**Exercise goal**
In the entries below, every line that contains "long" must be located and copied.

[Start of section]

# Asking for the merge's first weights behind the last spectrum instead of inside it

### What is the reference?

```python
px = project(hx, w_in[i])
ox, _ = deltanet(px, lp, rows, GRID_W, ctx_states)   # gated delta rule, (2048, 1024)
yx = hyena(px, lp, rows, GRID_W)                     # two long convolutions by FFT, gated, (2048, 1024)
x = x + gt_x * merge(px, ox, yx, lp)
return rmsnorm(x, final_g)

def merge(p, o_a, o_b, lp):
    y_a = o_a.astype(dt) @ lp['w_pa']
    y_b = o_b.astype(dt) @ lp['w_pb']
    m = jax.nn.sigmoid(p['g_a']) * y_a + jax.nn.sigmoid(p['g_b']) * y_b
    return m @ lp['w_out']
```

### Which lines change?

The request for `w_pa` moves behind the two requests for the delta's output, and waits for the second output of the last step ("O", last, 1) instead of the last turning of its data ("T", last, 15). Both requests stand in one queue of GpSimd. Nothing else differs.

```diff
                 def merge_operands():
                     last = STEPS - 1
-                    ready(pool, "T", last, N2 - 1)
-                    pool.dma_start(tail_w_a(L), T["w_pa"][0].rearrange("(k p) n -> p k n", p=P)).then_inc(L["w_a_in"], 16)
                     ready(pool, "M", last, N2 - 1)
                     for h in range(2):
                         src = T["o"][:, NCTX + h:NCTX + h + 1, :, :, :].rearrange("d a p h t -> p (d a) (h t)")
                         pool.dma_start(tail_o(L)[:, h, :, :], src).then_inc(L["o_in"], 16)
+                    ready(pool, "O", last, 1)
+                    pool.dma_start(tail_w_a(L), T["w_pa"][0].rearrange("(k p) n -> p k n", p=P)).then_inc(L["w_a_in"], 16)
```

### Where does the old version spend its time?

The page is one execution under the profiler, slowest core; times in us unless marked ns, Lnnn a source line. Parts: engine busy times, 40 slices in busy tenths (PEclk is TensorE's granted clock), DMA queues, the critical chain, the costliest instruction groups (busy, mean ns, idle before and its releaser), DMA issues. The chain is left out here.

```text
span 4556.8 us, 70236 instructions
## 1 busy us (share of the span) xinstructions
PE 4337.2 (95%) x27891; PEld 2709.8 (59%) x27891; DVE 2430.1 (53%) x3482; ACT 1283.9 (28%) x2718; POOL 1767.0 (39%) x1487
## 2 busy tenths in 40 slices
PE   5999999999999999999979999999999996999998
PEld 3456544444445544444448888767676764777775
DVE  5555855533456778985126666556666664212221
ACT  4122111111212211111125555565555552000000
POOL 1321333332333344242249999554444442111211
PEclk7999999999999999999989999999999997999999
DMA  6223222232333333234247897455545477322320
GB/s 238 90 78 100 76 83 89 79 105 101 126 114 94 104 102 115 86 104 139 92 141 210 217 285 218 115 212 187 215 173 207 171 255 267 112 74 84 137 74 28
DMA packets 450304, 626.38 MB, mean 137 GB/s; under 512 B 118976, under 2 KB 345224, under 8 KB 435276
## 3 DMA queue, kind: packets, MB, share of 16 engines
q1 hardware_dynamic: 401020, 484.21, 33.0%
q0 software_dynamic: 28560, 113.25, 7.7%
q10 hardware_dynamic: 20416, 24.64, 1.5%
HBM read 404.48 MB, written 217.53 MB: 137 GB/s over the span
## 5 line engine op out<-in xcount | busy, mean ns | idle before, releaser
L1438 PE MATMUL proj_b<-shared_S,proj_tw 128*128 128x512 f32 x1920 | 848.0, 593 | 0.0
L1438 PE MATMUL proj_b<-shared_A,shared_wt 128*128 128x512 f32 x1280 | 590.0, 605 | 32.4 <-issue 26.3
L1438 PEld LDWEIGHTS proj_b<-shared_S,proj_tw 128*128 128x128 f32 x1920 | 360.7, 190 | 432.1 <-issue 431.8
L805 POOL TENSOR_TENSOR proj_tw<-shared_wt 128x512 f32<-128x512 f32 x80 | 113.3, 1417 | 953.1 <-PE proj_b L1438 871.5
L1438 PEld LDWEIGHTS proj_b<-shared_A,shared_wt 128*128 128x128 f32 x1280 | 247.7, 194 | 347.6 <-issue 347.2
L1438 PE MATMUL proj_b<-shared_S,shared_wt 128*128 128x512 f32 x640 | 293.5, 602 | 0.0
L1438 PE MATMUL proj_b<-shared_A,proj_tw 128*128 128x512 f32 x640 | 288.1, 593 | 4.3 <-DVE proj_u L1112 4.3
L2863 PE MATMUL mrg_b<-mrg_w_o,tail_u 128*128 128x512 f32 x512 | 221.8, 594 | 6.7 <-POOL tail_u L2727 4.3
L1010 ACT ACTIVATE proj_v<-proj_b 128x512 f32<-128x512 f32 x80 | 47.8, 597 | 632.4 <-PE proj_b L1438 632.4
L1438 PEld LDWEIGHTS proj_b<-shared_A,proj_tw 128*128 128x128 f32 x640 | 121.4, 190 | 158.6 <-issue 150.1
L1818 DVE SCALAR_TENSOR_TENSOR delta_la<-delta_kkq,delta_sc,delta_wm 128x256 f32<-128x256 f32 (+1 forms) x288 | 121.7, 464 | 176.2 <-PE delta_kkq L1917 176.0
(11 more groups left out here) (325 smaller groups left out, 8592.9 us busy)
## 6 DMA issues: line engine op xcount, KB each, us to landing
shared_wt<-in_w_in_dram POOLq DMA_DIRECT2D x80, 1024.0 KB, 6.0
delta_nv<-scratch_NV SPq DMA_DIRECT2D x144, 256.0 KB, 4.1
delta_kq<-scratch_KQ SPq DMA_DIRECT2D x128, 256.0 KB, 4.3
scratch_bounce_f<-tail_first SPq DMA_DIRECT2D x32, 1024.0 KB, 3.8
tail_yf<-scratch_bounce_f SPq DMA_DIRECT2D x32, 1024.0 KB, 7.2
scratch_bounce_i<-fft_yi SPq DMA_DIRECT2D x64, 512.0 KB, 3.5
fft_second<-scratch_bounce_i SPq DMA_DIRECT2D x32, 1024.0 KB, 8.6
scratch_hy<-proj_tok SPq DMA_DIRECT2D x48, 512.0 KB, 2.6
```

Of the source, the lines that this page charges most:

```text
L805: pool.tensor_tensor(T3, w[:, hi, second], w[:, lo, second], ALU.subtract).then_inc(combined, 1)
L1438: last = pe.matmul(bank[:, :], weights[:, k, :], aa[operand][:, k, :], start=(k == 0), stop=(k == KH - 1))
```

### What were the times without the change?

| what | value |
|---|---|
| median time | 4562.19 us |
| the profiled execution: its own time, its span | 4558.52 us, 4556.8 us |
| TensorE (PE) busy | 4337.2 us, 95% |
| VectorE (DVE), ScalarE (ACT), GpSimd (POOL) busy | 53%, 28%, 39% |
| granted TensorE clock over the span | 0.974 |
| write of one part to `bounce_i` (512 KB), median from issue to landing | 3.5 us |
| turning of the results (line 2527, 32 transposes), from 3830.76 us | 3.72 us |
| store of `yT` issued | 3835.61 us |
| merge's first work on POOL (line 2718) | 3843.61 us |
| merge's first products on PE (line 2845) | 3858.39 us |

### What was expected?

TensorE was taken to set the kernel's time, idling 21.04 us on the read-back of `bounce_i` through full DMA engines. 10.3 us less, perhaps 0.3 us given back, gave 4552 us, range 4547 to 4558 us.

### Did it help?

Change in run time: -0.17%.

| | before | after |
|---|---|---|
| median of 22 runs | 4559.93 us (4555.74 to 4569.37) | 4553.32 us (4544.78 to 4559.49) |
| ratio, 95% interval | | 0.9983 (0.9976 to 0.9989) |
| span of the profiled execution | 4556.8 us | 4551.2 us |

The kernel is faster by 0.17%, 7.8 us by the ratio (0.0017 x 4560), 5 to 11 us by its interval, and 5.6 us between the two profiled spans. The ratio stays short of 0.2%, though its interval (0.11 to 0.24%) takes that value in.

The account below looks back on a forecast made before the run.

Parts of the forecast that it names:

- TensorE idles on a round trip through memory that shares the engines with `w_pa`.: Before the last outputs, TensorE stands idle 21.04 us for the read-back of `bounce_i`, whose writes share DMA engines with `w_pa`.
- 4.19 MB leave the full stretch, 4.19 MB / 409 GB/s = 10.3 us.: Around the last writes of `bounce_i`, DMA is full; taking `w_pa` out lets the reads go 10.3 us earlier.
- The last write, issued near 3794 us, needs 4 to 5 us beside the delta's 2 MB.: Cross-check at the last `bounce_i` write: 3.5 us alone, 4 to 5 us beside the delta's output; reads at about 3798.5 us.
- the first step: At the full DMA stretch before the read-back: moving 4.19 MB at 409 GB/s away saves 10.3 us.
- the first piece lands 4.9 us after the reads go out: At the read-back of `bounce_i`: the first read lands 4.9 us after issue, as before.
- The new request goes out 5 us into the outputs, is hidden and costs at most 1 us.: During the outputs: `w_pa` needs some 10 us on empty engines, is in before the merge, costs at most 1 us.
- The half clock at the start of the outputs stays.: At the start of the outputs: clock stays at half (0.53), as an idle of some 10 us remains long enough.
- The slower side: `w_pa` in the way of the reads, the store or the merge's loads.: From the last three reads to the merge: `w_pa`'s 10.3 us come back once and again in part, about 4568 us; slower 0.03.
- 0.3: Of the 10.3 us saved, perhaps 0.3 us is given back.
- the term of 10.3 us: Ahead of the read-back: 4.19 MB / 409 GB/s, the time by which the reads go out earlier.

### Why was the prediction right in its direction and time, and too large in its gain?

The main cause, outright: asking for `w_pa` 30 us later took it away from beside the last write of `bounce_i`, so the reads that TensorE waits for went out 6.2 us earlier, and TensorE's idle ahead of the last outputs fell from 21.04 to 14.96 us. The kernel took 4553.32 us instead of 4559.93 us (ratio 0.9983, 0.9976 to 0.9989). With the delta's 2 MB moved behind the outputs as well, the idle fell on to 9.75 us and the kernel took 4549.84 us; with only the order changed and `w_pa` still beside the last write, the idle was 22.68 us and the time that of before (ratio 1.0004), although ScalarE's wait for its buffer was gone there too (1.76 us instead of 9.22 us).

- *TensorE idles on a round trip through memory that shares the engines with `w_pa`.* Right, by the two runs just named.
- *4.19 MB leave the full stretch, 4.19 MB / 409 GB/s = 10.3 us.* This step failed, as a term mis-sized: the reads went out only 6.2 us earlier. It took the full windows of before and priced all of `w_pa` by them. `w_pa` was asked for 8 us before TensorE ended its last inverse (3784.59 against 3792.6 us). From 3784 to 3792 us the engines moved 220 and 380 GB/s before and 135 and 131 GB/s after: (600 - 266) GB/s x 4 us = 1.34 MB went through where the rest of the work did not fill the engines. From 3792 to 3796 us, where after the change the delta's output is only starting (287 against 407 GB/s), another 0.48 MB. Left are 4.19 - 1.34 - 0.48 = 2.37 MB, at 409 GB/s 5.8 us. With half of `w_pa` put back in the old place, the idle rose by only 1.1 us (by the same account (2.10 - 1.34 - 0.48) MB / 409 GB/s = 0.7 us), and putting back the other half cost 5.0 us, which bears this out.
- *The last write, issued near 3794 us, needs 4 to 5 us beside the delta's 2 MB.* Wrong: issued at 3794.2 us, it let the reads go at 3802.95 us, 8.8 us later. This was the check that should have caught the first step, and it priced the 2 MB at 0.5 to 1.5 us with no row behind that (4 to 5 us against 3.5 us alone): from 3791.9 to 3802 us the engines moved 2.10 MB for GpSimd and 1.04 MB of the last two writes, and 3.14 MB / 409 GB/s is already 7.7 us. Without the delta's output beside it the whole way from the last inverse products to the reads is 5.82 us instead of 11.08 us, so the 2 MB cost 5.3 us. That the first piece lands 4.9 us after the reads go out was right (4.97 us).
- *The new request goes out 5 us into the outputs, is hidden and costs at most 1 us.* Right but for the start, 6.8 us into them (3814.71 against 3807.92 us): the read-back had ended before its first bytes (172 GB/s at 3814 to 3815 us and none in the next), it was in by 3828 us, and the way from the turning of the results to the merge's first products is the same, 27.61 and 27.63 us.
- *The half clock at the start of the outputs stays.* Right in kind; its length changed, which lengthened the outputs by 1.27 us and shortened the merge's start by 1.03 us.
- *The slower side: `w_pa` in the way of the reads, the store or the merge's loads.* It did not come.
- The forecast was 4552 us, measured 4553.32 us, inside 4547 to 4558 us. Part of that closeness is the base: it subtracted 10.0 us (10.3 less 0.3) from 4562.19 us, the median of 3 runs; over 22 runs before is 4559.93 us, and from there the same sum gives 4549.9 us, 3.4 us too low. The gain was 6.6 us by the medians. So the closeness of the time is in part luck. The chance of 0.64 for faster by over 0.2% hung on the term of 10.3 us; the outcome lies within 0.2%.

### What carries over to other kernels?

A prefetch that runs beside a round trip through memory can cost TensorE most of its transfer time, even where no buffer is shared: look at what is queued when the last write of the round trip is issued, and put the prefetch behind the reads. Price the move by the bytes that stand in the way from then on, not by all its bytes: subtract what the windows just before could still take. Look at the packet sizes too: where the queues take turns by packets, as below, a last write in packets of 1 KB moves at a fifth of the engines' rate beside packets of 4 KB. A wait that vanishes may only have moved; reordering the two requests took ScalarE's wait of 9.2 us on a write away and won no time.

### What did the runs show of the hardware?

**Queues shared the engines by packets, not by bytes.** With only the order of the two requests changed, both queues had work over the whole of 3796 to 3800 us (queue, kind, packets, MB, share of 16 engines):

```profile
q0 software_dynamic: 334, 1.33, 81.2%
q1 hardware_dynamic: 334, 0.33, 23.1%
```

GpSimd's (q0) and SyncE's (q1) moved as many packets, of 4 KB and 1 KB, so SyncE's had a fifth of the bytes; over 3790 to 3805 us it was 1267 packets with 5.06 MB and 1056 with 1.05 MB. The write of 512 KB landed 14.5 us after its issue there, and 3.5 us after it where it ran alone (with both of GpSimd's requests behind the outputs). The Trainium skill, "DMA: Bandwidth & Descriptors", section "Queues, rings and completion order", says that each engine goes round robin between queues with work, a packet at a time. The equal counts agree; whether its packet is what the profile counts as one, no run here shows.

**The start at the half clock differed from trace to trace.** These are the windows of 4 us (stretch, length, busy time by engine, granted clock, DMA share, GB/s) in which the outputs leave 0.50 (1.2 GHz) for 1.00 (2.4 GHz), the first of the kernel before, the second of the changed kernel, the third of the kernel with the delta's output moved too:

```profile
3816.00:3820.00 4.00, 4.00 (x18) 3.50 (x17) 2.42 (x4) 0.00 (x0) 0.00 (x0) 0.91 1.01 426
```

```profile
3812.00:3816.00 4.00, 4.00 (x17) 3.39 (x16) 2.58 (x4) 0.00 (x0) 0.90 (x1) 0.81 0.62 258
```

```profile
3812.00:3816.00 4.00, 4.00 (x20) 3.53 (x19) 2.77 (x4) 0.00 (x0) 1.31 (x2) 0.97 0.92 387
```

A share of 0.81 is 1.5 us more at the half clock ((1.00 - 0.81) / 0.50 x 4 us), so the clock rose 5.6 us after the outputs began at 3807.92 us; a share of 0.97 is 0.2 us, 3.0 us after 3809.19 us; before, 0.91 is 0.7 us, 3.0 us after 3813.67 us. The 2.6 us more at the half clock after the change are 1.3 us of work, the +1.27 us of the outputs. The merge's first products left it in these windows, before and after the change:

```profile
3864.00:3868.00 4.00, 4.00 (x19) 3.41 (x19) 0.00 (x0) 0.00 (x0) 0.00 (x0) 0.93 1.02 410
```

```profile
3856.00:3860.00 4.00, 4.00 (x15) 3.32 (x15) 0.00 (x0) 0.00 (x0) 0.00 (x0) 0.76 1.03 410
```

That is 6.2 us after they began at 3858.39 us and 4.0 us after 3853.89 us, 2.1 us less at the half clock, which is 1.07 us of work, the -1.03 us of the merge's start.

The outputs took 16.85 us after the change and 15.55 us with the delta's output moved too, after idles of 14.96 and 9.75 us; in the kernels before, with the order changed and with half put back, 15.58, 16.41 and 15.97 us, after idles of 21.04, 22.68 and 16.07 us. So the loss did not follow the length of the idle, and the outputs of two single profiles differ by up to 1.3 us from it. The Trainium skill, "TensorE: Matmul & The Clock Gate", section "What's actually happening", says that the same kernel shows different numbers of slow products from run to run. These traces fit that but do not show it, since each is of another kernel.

[End of section]

**Answer for the task**
yx = hyena(px, lp, rows, GRID_W)                     # two long convolutions by FFT, gated, (2048, 1024)
- The half clock at the start of the outputs stays.: At the start of the outputs: clock stays at half (0.53), as an idle of some 10 us remains long enough.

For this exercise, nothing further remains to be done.